### WHAT YOU SHOULD DO:
What you return should be each line of the data containing the string "most".

### THE DATA:
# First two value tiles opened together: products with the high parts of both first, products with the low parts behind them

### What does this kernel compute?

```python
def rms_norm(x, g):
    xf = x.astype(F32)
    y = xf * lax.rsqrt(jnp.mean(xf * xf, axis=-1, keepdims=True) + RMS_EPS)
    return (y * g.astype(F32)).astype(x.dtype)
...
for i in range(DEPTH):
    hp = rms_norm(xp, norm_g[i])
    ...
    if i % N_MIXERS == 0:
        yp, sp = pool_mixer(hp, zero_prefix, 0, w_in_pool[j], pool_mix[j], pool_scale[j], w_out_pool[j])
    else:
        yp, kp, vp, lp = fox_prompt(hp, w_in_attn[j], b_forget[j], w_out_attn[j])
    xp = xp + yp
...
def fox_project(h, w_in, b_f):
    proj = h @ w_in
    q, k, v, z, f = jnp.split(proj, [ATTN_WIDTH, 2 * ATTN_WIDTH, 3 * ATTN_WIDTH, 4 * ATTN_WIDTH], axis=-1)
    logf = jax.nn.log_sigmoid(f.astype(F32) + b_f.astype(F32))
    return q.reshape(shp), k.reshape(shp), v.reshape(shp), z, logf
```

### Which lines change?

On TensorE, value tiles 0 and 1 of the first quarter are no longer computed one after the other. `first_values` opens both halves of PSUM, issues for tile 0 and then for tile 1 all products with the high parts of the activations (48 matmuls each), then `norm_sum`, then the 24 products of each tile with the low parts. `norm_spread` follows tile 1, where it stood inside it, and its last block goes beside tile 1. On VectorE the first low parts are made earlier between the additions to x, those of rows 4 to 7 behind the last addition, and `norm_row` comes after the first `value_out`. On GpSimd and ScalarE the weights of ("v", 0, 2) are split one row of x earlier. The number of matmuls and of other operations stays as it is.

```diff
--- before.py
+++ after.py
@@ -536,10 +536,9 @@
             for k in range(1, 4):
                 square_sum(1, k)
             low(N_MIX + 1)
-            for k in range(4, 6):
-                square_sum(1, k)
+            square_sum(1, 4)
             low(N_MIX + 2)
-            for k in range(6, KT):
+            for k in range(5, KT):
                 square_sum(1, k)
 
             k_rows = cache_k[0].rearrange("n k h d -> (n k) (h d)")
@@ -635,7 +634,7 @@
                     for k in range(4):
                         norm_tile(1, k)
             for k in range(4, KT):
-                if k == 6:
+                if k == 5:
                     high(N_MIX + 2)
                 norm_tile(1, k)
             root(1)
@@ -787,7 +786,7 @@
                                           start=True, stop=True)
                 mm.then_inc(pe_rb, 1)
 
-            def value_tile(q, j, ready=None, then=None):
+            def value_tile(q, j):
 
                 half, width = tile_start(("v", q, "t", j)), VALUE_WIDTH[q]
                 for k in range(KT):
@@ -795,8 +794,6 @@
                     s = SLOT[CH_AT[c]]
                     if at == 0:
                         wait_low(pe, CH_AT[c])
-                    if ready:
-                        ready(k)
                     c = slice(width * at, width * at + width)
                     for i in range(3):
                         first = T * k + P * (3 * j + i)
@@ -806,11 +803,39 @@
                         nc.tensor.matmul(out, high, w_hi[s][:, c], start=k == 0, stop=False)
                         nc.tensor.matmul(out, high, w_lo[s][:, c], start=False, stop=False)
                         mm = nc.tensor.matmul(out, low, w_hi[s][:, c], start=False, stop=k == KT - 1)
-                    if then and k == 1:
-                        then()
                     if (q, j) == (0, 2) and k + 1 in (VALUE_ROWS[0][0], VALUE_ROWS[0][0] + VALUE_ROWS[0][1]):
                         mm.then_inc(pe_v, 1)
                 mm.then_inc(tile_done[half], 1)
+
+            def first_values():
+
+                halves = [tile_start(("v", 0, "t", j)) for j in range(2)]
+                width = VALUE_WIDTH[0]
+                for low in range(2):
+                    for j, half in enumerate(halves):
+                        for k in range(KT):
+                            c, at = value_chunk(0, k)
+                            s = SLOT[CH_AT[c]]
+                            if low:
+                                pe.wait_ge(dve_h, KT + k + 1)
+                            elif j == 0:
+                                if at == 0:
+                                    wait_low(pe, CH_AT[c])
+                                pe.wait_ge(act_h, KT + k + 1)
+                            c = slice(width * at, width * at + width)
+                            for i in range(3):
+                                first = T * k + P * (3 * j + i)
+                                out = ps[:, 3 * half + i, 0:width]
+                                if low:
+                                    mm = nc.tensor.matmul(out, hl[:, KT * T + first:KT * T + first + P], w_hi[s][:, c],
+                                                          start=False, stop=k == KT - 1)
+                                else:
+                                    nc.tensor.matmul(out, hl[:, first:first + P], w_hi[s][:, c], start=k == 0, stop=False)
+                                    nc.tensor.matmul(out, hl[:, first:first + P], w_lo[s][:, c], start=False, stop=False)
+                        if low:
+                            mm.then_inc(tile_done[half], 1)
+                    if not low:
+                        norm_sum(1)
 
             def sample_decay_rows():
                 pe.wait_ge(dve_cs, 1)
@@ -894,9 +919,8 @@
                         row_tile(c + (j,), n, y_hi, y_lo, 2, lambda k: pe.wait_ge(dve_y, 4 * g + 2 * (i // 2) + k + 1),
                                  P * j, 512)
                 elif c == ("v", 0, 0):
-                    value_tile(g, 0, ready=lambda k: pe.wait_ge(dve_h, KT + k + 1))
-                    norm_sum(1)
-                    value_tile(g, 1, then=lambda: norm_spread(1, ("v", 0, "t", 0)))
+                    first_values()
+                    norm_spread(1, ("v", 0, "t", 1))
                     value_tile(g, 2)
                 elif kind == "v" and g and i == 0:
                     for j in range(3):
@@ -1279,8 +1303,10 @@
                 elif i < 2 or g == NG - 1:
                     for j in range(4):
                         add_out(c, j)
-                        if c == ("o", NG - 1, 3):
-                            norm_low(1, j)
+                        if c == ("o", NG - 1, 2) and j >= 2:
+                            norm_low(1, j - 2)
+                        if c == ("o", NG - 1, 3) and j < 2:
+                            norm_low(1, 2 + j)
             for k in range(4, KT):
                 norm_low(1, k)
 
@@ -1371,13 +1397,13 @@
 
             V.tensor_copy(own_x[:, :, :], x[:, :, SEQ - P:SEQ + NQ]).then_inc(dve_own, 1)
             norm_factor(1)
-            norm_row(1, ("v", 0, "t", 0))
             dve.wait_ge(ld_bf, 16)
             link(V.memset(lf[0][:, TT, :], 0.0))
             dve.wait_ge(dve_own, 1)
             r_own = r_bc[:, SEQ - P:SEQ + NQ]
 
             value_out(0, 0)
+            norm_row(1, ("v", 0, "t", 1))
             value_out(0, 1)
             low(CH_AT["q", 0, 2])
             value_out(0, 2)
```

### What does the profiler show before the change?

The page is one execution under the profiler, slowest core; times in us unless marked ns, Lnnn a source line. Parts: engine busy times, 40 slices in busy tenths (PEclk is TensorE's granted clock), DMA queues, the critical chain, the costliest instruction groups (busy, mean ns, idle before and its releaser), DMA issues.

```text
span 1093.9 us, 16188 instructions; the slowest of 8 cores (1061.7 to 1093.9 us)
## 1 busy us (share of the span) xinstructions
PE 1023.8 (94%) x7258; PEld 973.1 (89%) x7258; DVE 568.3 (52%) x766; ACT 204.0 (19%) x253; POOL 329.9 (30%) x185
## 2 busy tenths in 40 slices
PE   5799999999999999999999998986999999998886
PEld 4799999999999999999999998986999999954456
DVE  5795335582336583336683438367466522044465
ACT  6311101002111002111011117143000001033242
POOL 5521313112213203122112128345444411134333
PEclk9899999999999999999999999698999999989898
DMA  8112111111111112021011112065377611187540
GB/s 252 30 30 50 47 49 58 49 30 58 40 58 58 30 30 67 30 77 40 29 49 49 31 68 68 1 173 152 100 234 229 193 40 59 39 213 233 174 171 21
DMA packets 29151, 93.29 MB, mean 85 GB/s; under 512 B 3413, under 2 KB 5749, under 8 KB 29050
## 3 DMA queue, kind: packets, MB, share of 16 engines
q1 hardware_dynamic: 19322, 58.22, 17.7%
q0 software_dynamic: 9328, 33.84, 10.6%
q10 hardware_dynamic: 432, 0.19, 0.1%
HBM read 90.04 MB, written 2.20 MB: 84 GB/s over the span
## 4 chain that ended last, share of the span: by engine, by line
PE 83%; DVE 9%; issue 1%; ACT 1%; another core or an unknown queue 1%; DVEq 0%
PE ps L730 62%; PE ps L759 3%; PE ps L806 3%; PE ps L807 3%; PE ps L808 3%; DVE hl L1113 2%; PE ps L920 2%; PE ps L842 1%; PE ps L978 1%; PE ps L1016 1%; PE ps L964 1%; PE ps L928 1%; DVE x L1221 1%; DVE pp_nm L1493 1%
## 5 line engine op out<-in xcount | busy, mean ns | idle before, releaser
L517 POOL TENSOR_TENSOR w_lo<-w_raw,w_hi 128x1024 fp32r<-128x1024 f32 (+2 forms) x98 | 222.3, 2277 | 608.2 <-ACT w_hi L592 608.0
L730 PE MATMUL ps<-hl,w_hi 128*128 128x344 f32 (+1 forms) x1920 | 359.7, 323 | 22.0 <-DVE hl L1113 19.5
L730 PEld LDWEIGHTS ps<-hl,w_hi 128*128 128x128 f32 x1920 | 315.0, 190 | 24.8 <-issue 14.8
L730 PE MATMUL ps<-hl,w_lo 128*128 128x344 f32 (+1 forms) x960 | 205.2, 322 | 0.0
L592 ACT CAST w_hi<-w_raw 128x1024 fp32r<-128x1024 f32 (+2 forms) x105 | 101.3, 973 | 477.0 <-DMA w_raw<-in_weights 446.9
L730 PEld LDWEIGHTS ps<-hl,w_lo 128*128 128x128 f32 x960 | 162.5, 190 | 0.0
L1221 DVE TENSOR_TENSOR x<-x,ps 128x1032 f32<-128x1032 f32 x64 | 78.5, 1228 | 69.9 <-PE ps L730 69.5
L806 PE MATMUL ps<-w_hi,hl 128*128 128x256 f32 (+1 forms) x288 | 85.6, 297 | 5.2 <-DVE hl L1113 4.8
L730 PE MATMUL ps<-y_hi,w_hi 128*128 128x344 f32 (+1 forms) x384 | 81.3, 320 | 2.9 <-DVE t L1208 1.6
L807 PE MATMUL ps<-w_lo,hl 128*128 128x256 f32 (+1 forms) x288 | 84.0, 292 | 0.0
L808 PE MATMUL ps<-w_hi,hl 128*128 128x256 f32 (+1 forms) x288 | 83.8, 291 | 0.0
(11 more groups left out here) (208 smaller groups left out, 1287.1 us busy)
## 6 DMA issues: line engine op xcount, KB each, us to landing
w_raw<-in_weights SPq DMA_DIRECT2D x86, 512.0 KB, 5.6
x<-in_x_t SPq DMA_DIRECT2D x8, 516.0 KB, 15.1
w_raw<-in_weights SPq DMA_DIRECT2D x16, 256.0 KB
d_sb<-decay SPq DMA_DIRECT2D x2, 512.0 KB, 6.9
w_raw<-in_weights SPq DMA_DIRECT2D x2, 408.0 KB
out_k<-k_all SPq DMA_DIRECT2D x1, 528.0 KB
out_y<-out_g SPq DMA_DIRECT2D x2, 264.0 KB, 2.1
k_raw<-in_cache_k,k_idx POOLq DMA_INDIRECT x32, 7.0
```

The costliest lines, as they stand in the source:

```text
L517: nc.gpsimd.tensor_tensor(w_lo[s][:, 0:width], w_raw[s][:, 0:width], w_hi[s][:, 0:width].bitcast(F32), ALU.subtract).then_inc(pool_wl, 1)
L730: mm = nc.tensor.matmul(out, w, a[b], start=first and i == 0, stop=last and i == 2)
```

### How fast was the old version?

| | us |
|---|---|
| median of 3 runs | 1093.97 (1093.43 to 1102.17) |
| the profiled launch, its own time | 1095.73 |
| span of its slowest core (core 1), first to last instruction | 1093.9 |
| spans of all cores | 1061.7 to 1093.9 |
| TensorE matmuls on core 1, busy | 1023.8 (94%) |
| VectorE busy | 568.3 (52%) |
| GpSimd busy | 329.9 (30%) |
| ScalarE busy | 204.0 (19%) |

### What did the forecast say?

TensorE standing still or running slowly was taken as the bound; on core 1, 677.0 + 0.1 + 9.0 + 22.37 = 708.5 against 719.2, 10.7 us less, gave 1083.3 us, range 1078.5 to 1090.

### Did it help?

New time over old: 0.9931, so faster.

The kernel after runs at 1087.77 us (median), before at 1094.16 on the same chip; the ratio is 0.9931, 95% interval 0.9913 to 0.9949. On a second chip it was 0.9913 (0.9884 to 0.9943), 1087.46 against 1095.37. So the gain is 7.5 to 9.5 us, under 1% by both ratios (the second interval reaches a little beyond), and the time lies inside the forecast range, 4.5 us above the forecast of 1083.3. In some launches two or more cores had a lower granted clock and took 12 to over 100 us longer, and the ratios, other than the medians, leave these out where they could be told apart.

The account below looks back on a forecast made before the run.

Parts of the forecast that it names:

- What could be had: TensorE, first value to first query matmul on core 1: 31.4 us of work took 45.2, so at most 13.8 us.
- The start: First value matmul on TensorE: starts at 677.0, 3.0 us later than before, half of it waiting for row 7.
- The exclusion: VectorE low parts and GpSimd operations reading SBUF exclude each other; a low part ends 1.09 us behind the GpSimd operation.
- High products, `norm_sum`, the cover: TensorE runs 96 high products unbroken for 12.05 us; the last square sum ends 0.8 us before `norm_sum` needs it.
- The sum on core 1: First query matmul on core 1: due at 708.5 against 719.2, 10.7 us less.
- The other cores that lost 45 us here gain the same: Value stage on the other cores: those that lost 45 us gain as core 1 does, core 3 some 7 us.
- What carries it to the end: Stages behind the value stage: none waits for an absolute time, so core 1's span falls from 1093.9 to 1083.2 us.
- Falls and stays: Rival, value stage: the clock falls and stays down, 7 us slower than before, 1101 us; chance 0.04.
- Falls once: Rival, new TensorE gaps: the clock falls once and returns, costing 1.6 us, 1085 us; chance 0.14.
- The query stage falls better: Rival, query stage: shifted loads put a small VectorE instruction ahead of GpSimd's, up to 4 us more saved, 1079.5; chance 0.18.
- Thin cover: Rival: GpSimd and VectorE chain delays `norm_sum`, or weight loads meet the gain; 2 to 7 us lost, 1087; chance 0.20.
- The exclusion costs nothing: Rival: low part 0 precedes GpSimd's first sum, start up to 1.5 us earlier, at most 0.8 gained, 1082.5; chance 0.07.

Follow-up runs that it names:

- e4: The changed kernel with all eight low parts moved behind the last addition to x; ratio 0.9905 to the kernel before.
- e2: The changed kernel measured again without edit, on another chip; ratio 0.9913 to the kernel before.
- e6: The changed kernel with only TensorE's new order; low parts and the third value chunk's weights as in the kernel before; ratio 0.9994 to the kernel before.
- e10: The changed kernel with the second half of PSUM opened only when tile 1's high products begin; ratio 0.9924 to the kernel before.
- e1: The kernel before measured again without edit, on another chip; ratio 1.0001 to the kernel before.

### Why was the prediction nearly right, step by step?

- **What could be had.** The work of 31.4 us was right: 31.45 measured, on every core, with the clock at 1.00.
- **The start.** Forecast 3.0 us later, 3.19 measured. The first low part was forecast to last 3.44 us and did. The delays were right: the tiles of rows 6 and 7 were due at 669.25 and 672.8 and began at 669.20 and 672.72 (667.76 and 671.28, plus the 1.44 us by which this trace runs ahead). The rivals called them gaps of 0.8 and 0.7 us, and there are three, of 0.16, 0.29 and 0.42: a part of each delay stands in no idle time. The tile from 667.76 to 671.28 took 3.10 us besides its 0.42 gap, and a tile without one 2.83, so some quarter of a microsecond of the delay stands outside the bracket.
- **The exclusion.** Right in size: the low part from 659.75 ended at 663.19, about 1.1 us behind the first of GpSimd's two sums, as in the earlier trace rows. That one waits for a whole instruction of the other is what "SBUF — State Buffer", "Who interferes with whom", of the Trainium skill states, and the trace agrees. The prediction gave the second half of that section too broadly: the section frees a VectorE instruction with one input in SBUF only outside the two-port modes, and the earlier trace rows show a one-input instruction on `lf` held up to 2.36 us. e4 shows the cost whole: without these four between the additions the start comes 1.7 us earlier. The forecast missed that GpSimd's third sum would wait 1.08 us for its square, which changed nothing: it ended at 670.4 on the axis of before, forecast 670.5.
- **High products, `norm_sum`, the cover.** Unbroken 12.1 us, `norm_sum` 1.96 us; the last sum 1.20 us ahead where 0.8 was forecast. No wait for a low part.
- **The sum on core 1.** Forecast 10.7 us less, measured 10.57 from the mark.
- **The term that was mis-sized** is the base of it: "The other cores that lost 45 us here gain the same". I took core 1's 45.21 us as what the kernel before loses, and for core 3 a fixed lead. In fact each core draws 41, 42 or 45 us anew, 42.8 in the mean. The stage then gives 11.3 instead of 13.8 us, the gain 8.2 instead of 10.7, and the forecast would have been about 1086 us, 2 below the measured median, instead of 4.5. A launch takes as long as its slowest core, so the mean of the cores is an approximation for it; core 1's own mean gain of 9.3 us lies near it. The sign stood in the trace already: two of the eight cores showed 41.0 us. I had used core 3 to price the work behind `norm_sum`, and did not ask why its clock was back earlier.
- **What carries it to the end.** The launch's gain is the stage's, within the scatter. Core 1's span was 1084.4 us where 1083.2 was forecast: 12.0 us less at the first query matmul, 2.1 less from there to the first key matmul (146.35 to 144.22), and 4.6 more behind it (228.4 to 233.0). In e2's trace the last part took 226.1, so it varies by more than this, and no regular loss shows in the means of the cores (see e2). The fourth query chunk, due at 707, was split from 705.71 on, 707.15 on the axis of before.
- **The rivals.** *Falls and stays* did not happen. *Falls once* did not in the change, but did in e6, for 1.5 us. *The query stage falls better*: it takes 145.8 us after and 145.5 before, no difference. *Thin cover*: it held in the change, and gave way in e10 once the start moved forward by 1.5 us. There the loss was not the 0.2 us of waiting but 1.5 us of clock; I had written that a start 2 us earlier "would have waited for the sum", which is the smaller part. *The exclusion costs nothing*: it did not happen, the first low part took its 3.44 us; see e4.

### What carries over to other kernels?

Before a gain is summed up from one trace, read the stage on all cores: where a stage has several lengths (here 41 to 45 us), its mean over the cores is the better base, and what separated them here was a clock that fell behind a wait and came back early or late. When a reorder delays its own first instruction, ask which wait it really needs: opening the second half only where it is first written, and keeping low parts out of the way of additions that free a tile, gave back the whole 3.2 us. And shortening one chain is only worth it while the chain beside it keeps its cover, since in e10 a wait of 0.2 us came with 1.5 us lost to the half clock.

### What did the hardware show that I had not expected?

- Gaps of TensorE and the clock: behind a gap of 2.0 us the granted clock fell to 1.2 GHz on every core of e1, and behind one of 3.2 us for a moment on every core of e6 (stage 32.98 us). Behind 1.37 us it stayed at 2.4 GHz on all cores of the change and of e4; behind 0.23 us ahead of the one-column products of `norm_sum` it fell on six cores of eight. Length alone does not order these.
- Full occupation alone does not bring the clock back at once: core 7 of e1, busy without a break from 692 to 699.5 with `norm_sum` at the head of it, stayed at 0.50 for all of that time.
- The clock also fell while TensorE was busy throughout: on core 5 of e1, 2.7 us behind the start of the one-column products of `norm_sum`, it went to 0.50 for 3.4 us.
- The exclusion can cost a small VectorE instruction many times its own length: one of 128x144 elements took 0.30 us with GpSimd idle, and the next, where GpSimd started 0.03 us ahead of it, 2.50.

### TASK OUTPUT:
- What could be had: TensorE, first value to first query matmul on core 1: 31.4 us of work took 45.2, so at most 13.8 us.
- The exclusion costs nothing: Rival: low part 0 precedes GpSimd's first sum, start up to 1.5 us earlier, at most 0.8 gained, 1082.5; chance 0.07.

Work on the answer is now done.